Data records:
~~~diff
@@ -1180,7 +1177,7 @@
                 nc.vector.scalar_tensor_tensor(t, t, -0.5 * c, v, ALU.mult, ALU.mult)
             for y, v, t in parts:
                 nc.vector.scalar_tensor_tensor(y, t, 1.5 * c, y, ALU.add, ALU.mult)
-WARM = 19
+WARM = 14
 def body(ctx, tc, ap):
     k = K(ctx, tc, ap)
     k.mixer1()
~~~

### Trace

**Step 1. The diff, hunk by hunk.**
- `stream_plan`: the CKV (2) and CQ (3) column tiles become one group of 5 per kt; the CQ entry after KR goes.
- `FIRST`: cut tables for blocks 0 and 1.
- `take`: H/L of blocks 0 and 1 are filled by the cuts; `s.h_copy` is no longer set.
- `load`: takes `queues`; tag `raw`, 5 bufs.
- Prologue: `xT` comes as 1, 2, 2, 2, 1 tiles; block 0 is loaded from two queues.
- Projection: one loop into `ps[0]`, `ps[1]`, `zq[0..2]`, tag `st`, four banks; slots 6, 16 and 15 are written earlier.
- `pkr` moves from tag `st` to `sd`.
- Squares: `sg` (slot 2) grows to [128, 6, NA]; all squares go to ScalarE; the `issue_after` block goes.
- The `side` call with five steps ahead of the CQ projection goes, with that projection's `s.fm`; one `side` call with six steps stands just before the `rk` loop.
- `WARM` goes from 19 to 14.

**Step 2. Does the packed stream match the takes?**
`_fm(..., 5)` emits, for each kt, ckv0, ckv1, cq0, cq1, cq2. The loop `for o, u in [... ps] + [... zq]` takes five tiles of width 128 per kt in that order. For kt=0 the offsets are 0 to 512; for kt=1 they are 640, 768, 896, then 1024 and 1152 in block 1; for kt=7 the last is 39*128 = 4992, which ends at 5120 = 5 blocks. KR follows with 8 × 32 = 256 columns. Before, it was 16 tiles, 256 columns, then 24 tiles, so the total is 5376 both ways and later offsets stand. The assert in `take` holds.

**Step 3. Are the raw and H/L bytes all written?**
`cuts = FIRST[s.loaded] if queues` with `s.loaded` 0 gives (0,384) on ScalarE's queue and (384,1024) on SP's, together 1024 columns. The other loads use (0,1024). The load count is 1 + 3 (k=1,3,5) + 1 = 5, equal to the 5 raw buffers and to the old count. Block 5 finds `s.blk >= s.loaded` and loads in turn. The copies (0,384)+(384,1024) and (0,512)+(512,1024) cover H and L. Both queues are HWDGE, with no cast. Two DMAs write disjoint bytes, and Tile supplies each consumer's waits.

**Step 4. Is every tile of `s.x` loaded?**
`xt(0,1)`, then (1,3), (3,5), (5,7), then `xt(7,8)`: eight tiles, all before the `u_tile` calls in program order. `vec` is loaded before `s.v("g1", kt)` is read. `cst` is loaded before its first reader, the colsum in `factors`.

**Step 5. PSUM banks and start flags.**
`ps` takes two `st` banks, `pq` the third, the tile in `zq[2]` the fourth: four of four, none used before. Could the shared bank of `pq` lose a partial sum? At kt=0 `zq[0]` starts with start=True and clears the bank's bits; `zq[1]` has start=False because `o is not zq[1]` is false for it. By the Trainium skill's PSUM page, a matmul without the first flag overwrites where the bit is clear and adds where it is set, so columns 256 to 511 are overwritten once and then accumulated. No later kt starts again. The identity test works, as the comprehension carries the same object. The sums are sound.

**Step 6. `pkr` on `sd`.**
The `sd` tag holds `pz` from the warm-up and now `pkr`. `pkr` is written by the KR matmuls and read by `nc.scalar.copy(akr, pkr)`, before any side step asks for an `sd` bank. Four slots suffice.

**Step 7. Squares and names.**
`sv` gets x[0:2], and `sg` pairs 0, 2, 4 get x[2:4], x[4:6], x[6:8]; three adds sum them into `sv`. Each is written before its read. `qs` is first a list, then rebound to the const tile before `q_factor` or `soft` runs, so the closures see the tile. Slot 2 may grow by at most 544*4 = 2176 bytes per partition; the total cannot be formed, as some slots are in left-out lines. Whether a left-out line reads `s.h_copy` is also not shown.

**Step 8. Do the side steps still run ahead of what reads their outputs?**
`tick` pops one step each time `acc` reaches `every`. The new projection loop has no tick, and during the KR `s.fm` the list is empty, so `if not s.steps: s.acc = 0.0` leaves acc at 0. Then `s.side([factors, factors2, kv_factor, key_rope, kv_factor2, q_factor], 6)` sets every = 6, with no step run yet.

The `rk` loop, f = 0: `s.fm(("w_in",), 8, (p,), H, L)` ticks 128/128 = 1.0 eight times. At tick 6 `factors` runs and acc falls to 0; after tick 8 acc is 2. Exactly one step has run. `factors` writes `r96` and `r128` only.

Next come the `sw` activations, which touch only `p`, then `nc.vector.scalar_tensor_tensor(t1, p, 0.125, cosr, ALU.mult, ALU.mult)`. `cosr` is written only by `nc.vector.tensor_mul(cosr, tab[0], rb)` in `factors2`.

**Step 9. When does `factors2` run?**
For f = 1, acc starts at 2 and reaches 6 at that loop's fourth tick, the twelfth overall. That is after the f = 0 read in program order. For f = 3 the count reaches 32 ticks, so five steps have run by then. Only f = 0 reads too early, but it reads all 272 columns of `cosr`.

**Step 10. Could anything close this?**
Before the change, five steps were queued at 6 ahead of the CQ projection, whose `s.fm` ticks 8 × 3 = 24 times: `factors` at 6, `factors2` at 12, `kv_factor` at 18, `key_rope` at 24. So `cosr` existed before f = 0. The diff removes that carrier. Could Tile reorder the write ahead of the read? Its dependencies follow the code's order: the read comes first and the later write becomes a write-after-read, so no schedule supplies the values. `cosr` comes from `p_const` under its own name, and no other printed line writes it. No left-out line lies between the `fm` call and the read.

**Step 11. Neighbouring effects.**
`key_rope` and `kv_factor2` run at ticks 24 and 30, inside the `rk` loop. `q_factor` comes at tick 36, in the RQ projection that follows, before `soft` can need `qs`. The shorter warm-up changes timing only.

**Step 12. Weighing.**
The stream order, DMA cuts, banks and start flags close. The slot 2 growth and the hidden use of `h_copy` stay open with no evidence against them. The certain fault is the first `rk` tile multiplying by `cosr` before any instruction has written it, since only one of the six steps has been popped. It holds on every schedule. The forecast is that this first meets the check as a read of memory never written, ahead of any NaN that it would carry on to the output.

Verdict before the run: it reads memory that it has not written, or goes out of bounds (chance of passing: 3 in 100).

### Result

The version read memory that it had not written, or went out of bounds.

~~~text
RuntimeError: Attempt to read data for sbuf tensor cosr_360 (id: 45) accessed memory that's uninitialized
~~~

REQUIREMENT
From the first line to the last, set down every record exactly as written above.

EXPECTED ANSWER
~~~diff
@@ -1180,7 +1177,7 @@
                 nc.vector.scalar_tensor_tensor(t, t, -0.5 * c, v, ALU.mult, ALU.mult)
             for y, v, t in parts:
                 nc.vector.scalar_tensor_tensor(y, t, 1.5 * c, y, ALU.add, ALU.mult)
-WARM = 19
+WARM = 14
 def body(ctx, tc, ap):
     k = K(ctx, tc, ap)
     k.mixer1()
~~~

### Trace

**Step 1. The diff, hunk by hunk.**
- `stream_plan`: the CKV (2) and CQ (3) column tiles become one group of 5 per kt; the CQ entry after KR goes.
- `FIRST`: cut tables for blocks 0 and 1.
- `take`: H/L of blocks 0 and 1 are filled by the cuts; `s.h_copy` is no longer set.
- `load`: takes `queues`; tag `raw`, 5 bufs.
- Prologue: `xT` comes as 1, 2, 2, 2, 1 tiles; block 0 is loaded from two queues.
- Projection: one loop into `ps[0]`, `ps[1]`, `zq[0..2]`, tag `st`, four banks; slots 6, 16 and 15 are written earlier.
- `pkr` moves from tag `st` to `sd`.
- Squares: `sg` (slot 2) grows to [128, 6, NA]; all squares go to ScalarE; the `issue_after` block goes.
- The `side` call with five steps ahead of the CQ projection goes, with that projection's `s.fm`; one `side` call with six steps stands just before the `rk` loop.
- `WARM` goes from 19 to 14.

**Step 2. Does the packed stream match the takes?**
`_fm(..., 5)` emits, for each kt, ckv0, ckv1, cq0, cq1, cq2. The loop `for o, u in [... ps] + [... zq]` takes five tiles of width 128 per kt in that order. For kt=0 the offsets are 0 to 512; for kt=1 they are 640, 768, 896, then 1024 and 1152 in block 1; for kt=7 the last is 39*128 = 4992, which ends at 5120 = 5 blocks. KR follows with 8 × 32 = 256 columns. Before, it was 16 tiles, 256 columns, then 24 tiles, so the total is 5376 both ways and later offsets stand. The assert in `take` holds.

**Step 3. Are the raw and H/L bytes all written?**
`cuts = FIRST[s.loaded] if queues` with `s.loaded` 0 gives (0,384) on ScalarE's queue and (384,1024) on SP's, together 1024 columns. The other loads use (0,1024). The load count is 1 + 3 (k=1,3,5) + 1 = 5, equal to the 5 raw buffers and to the old count. Block 5 finds `s.blk >= s.loaded` and loads in turn. The copies (0,384)+(384,1024) and (0,512)+(512,1024) cover H and L. Both queues are HWDGE, with no cast. Two DMAs write disjoint bytes, and Tile supplies each consumer's waits.

**Step 4. Is every tile of `s.x` loaded?**
`xt(0,1)`, then (1,3), (3,5), (5,7), then `xt(7,8)`: eight tiles, all before the `u_tile` calls in program order. `vec` is loaded before `s.v("g1", kt)` is read. `cst` is loaded before its first reader, the colsum in `factors`.

**Step 5. PSUM banks and start flags.**
`ps` takes two `st` banks, `pq` the third, the tile in `zq[2]` the fourth: four of four, none used before. Could the shared bank of `pq` lose a partial sum? At kt=0 `zq[0]` starts with start=True and clears the bank's bits; `zq[1]` has start=False because `o is not zq[1]` is false for it. By the Trainium skill's PSUM page, a matmul without the first flag overwrites where the bit is clear and adds where it is set, so columns 256 to 511 are overwritten once and then accumulated. No later kt starts again. The identity test works, as the comprehension carries the same object. The sums are sound.

**Step 6. `pkr` on `sd`.**
The `sd` tag holds `pz` from the warm-up and now `pkr`. `pkr` is written by the KR matmuls and read by `nc.scalar.copy(akr, pkr)`, before any side step asks for an `sd` bank. Four slots suffice.

**Step 7. Squares and names.**
`sv` gets x[0:2], and `sg` pairs 0, 2, 4 get x[2:4], x[4:6], x[6:8]; three adds sum them into `sv`. Each is written before its read. `qs` is first a list, then rebound to the const tile before `q_factor` or `soft` runs, so the closures see the tile. Slot 2 may grow by at most 544*4 = 2176 bytes per partition; the total cannot be formed, as some slots are in left-out lines. Whether a left-out line reads `s.h_copy` is also not shown.

**Step 8. Do the side steps still run ahead of what reads their outputs?**
`tick` pops one step each time `acc` reaches `every`. The new projection loop has no tick, and during the KR `s.fm` the list is empty, so `if not s.steps: s.acc = 0.0` leaves acc at 0. Then `s.side([factors, factors2, kv_factor, key_rope, kv_factor2, q_factor], 6)` sets every = 6, with no step run yet.

The `rk` loop, f = 0: `s.fm(("w_in",), 8, (p,), H, L)` ticks 128/128 = 1.0 eight times. At tick 6 `factors` runs and acc falls to 0; after tick 8 acc is 2. Exactly one step has run. `factors` writes `r96` and `r128` only.

Next come the `sw` activations, which touch only `p`, then `nc.vector.scalar_tensor_tensor(t1, p, 0.125, cosr, ALU.mult, ALU.mult)`. `cosr` is written only by `nc.vector.tensor_mul(cosr, tab[0], rb)` in `factors2`.

**Step 9. When does `factors2` run?**
For f = 1, acc starts at 2 and reaches 6 at that loop's fourth tick, the twelfth overall. That is after the f = 0 read in program order. For f = 3 the count reaches 32 ticks, so five steps have run by then. Only f = 0 reads too early, but it reads all 272 columns of `cosr`.

**Step 10. Could anything close this?**
Before the change, five steps were queued at 6 ahead of the CQ projection, whose `s.fm` ticks 8 × 3 = 24 times: `factors` at 6, `factors2` at 12, `kv_factor` at 18, `key_rope` at 24. So `cosr` existed before f = 0. The diff removes that carrier. Could Tile reorder the write ahead of the read? Its dependencies follow the code's order: the read comes first and the later write becomes a write-after-read, so no schedule supplies the values. `cosr` comes from `p_const` under its own name, and no other printed line writes it. No left-out line lies between the `fm` call and the read.

**Step 11. Neighbouring effects.**
`key_rope` and `kv_factor2` run at ticks 24 and 30, inside the `rk` loop. `q_factor` comes at tick 36, in the RQ projection that follows, before `soft` can need `qs`. The shorter warm-up changes timing only.

**Step 12. Weighing.**
The stream order, DMA cuts, banks and start flags close. The slot 2 growth and the hidden use of `h_copy` stay open with no evidence against them. The certain fault is the first `rk` tile multiplying by `cosr` before any instruction has written it, since only one of the six steps has been popped. It holds on every schedule. The forecast is that this first meets the check as a read of memory never written, ahead of any NaN that it would carry on to the output.

Verdict before the run: it reads memory that it has not written, or goes out of bounds (chance of passing: 3 in 100).

### Result

The version read memory that it had not written, or went out of bounds.

~~~text
RuntimeError: Attempt to read data for sbuf tensor cosr_360 (id: 45) accessed memory that's uninitialized
~~~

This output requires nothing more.